*** Opening of Supplied records ***

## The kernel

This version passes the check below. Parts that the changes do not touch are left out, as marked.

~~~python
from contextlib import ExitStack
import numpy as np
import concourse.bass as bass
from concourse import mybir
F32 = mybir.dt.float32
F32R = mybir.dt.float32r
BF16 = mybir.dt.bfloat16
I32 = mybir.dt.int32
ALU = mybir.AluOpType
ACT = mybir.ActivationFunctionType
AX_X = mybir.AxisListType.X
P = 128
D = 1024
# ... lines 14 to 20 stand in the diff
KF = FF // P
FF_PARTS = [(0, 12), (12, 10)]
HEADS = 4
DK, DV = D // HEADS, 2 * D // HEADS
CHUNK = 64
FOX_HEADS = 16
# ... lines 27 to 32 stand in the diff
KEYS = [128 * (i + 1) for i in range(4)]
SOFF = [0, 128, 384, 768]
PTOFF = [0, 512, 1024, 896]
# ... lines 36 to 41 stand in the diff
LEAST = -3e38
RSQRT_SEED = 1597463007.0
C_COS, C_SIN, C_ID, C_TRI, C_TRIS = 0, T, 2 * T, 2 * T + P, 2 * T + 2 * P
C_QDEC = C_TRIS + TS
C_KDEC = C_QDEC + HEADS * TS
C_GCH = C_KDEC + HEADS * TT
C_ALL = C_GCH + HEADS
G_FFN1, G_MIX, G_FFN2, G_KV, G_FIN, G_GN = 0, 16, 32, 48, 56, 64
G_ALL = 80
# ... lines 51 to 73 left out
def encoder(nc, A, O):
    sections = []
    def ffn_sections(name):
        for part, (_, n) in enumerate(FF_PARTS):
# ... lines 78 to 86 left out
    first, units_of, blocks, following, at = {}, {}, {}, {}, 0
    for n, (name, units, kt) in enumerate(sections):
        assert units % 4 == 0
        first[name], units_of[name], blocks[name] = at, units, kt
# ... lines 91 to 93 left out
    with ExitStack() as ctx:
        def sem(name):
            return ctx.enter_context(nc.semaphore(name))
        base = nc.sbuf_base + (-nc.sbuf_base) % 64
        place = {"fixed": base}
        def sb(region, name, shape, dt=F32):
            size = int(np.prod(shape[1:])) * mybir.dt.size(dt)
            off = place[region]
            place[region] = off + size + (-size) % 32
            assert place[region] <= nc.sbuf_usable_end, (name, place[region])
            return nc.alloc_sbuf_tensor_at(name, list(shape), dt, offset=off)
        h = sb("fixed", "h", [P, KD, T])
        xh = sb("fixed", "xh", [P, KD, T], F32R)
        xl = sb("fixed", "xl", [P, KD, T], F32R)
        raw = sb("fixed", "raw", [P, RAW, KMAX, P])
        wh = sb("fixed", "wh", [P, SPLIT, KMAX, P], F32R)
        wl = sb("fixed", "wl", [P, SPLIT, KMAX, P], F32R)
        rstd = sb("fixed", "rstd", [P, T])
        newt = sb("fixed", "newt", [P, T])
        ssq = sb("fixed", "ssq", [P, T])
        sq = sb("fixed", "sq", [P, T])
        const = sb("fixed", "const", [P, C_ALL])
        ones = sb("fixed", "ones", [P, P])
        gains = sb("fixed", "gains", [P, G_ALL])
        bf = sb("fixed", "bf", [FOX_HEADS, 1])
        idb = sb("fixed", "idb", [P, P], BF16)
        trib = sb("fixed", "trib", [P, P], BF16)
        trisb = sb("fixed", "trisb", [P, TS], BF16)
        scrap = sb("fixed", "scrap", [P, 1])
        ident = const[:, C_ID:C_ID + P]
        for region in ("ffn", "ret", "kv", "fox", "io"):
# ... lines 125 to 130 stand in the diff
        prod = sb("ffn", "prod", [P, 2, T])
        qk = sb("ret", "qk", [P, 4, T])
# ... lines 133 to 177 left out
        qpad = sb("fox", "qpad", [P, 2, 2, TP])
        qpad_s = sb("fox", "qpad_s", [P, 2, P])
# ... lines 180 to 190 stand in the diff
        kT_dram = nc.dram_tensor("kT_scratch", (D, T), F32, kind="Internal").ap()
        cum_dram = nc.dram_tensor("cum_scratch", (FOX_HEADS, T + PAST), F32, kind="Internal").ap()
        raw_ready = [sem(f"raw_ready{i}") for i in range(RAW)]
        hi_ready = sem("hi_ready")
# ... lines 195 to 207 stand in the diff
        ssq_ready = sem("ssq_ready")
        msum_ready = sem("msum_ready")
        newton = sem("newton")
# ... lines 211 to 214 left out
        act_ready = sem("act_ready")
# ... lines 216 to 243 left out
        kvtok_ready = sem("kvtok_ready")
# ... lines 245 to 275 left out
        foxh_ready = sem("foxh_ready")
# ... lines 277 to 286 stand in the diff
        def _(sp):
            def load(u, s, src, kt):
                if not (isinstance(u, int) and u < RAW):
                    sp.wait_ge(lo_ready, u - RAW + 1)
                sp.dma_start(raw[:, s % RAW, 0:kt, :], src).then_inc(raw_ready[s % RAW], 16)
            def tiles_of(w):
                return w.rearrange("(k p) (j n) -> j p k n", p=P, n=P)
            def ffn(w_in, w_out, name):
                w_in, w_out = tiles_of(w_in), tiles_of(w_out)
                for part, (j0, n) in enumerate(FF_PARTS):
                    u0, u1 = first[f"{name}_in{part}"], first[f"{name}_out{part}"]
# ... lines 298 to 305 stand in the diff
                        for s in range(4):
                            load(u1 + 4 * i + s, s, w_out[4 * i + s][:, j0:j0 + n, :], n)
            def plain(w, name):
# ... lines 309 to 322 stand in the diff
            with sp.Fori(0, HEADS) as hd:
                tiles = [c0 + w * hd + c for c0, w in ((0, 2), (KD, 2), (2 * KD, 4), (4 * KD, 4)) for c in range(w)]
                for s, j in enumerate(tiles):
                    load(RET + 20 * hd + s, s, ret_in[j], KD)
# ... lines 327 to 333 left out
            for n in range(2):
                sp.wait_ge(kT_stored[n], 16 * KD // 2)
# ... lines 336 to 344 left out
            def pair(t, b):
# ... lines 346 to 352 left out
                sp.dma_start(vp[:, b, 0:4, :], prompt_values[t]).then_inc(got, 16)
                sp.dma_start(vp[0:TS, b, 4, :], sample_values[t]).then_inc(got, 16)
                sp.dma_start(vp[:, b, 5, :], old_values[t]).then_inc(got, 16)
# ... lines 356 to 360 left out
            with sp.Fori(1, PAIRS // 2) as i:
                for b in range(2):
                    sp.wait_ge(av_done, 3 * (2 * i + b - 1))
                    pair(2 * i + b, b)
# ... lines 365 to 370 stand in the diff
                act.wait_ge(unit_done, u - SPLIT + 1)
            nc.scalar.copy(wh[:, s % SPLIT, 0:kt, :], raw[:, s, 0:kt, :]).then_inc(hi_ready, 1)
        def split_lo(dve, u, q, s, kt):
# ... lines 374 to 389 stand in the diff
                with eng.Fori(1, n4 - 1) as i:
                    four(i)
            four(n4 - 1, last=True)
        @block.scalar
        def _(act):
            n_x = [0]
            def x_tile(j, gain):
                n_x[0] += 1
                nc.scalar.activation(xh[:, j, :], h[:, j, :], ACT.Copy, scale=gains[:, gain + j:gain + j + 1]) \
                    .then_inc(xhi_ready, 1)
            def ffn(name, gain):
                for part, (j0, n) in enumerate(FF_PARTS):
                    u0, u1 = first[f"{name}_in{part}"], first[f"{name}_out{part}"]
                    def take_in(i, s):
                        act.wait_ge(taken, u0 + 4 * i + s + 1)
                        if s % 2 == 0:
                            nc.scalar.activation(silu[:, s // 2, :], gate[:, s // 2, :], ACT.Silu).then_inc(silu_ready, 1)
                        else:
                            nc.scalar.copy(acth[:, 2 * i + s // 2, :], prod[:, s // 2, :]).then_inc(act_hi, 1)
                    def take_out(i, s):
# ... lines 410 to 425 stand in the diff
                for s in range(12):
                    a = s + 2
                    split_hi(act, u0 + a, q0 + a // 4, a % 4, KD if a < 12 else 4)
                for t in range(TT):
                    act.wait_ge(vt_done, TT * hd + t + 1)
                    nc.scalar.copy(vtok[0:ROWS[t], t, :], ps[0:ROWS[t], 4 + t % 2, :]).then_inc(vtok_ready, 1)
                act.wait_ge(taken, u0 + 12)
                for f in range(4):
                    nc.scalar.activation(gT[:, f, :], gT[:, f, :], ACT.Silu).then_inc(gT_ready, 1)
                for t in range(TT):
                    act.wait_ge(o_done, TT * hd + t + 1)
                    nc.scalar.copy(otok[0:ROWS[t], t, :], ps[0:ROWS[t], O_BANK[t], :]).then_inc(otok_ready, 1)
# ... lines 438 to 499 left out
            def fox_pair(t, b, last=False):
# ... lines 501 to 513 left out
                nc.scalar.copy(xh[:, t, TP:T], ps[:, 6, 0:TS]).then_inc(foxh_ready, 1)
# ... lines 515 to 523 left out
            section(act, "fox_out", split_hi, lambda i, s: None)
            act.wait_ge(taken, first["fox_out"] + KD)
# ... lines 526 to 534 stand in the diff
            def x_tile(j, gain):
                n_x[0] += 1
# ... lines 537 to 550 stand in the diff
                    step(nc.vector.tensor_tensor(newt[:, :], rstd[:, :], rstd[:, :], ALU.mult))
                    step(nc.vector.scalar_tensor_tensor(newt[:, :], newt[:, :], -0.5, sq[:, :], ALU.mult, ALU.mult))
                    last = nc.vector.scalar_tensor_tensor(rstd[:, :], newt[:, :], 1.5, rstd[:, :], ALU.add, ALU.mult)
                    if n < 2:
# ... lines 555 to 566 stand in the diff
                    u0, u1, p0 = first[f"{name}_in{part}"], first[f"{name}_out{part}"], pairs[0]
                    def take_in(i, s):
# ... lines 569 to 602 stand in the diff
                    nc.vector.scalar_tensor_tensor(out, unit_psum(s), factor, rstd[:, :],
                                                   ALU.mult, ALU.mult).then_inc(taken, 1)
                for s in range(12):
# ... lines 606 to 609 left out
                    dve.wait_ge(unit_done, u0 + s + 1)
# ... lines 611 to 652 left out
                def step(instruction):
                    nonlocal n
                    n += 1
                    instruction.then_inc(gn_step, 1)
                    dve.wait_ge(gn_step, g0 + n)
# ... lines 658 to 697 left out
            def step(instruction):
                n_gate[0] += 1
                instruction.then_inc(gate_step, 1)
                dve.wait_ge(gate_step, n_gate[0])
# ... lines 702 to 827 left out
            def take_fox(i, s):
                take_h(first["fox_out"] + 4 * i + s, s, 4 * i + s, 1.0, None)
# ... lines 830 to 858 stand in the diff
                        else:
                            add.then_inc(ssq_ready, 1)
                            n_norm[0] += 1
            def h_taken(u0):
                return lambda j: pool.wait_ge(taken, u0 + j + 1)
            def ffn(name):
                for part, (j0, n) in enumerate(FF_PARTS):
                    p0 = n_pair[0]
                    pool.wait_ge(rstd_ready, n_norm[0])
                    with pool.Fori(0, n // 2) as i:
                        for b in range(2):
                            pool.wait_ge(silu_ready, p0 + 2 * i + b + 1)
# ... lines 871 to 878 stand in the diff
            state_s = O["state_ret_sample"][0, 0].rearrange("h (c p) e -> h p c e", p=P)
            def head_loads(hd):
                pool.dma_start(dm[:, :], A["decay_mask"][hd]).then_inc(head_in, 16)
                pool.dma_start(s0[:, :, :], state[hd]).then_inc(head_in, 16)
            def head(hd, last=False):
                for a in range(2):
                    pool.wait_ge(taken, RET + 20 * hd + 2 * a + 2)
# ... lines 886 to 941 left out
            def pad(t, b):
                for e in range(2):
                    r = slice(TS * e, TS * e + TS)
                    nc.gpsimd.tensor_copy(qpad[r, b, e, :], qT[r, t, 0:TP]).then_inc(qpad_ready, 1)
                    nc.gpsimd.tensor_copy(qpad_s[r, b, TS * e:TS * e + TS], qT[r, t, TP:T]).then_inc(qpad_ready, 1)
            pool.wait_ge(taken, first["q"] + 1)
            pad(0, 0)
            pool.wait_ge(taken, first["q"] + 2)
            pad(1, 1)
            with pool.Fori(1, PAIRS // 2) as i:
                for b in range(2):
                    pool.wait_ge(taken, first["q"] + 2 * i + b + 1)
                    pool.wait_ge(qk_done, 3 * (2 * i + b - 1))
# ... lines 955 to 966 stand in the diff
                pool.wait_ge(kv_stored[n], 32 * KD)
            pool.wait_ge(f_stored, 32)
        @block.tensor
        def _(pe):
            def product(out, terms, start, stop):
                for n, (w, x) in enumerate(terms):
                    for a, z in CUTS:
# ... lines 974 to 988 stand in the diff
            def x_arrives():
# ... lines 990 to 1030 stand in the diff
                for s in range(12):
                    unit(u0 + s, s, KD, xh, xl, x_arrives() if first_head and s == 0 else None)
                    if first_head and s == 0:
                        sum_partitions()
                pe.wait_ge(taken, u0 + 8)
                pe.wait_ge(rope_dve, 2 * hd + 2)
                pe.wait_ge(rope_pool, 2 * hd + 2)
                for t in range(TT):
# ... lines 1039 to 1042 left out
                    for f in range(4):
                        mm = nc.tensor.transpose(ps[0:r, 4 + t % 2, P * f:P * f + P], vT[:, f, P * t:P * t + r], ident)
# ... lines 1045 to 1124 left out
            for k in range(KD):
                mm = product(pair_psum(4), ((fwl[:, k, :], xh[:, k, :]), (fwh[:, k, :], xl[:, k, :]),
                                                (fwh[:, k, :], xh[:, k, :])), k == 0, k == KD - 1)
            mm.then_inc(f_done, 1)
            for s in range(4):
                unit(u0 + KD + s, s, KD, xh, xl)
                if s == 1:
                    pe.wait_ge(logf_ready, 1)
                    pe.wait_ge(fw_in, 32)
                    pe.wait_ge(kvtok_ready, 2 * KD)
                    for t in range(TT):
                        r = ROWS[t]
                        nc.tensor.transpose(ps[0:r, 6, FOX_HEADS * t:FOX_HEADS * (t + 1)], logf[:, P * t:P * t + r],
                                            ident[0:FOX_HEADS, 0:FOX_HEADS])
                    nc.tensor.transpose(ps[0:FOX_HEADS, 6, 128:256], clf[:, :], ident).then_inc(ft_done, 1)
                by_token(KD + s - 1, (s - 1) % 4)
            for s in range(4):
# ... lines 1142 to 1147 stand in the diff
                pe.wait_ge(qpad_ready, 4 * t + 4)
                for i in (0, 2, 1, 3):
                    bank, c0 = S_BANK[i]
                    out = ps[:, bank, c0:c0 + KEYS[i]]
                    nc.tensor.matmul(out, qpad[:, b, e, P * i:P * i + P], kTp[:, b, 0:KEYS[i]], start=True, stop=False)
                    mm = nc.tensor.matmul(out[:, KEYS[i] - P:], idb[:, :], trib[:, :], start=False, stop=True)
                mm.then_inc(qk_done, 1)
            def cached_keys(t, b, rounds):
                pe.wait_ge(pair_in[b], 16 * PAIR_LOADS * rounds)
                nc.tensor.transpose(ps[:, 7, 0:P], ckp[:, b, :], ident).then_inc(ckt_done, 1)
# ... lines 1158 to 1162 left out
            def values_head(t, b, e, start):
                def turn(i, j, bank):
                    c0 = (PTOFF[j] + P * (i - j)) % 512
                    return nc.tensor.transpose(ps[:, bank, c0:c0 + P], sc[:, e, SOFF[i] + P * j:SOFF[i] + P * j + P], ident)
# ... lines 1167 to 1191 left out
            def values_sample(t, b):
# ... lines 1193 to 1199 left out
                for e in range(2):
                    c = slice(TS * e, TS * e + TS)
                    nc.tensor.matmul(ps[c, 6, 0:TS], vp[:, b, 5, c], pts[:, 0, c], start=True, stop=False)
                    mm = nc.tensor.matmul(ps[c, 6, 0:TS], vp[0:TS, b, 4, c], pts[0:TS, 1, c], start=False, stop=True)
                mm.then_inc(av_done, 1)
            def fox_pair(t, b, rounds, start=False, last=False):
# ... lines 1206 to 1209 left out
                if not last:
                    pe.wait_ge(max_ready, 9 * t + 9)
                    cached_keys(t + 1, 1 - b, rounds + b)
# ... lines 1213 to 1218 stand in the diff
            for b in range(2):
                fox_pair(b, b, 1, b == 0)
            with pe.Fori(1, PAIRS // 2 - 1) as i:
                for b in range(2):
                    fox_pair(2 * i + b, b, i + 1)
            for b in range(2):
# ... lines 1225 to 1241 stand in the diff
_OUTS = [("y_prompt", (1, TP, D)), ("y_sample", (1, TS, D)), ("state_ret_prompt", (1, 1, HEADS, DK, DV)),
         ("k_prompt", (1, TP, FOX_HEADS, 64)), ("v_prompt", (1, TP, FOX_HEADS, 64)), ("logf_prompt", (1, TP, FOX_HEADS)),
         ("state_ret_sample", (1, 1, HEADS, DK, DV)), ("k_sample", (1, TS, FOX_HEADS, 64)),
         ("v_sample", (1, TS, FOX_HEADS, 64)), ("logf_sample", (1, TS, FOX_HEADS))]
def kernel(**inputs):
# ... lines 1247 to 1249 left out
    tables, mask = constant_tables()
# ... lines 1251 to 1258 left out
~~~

*** Close of Supplied records ***

Search the data above and return each line in which "from" occurs.

> [Output for this exercise]
from contextlib import ExitStack
from concourse import mybir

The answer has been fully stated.